Items from a dataset:
▬▬▬▬▬▬
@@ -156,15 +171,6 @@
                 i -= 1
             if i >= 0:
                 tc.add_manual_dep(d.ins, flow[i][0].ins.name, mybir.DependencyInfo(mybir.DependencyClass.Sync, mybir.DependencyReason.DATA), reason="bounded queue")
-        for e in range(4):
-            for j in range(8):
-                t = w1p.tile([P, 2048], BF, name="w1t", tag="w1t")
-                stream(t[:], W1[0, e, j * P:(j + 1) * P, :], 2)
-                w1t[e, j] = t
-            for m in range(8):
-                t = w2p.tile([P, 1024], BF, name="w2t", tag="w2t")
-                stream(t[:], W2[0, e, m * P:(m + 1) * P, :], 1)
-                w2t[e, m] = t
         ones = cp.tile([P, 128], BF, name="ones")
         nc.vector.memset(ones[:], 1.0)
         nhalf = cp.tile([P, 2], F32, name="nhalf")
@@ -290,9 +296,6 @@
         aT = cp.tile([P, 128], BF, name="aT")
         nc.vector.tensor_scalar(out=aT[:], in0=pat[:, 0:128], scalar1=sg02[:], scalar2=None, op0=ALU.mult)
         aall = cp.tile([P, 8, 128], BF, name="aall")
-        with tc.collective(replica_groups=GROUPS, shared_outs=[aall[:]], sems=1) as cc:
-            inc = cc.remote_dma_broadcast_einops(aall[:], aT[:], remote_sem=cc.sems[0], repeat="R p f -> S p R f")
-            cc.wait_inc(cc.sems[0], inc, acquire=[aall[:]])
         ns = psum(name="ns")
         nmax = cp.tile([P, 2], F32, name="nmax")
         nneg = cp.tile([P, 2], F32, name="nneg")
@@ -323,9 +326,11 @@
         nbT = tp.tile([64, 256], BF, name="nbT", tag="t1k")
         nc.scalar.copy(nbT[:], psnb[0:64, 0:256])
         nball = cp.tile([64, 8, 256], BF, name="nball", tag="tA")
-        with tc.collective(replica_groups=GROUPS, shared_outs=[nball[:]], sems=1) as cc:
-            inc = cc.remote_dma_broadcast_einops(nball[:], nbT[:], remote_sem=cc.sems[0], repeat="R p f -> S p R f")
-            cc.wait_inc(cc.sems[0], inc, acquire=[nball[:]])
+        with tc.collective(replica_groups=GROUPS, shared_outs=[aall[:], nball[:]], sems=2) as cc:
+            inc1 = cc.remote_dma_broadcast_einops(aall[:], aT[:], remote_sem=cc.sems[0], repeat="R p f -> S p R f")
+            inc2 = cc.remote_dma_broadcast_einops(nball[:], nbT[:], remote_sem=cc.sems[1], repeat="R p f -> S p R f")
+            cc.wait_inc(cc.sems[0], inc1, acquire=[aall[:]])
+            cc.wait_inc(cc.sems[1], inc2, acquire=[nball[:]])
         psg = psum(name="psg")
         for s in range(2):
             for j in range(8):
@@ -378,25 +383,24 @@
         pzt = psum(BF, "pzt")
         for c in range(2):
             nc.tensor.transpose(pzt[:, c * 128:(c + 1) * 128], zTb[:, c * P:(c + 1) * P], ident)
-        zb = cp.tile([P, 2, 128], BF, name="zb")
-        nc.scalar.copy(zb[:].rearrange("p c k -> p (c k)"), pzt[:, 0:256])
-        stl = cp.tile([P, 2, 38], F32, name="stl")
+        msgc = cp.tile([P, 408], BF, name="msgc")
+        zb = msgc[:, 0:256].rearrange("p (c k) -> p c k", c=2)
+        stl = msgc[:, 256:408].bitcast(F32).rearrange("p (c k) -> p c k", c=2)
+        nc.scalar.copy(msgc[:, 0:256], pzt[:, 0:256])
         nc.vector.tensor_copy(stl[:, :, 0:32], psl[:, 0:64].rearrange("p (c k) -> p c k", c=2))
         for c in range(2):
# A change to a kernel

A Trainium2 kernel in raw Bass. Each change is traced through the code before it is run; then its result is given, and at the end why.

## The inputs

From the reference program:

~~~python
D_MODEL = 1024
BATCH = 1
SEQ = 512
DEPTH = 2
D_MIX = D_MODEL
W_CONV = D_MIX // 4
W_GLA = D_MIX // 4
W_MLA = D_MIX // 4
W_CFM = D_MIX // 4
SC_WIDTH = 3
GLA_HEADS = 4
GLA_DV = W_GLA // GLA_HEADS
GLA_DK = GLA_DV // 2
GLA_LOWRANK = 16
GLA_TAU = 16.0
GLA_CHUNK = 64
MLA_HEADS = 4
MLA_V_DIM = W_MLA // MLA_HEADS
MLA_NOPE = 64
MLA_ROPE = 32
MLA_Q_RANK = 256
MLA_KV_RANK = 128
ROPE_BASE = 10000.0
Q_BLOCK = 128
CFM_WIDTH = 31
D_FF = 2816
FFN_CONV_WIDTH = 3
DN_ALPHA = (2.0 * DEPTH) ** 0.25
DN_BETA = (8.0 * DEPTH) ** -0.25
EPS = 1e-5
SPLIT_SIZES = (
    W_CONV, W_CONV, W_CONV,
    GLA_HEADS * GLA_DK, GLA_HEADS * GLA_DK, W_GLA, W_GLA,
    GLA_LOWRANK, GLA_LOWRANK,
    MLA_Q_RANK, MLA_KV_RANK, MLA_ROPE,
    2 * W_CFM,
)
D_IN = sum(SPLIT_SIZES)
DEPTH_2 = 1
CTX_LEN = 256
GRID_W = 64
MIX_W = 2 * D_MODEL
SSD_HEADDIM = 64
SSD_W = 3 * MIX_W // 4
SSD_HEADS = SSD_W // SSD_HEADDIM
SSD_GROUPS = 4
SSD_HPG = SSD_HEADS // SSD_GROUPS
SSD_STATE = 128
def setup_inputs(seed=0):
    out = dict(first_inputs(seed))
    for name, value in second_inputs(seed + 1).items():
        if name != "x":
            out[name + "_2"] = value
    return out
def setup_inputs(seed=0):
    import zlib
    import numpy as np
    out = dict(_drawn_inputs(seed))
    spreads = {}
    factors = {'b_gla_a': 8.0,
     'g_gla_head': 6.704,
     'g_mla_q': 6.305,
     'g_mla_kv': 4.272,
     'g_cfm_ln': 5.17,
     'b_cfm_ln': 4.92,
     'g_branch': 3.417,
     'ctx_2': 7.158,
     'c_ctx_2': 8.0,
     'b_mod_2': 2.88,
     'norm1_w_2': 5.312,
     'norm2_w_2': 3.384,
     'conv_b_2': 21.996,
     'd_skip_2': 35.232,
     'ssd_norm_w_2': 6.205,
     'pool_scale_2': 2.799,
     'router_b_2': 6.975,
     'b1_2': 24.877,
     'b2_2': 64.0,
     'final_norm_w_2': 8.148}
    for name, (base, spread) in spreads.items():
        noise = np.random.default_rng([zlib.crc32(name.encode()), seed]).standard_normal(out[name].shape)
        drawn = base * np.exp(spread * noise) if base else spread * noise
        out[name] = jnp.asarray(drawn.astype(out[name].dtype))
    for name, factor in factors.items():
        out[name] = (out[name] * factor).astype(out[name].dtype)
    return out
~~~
▬▬▬▬▬▬
| The problem |
The lines above from the one with "DN_ALPHA = (2.0 * DEPTH) ** 0.25" through the one with "SSD_GROUPS = 4" are to be duplicated exactly, ends included, with nothing added.

| Output of the task |
DN_ALPHA = (2.0 * DEPTH) ** 0.25
DN_BETA = (8.0 * DEPTH) ** -0.25
EPS = 1e-5
SPLIT_SIZES = (
    W_CONV, W_CONV, W_CONV,
    GLA_HEADS * GLA_DK, GLA_HEADS * GLA_DK, W_GLA, W_GLA,
    GLA_LOWRANK, GLA_LOWRANK,
    MLA_Q_RANK, MLA_KV_RANK, MLA_ROPE,
    2 * W_CFM,
)
D_IN = sum(SPLIT_SIZES)
DEPTH_2 = 1
CTX_LEN = 256
GRID_W = 64
MIX_W = 2 * D_MODEL
SSD_HEADDIM = 64
SSD_W = 3 * MIX_W // 4
SSD_HEADS = SSD_W // SSD_HEADDIM
SSD_GROUPS = 4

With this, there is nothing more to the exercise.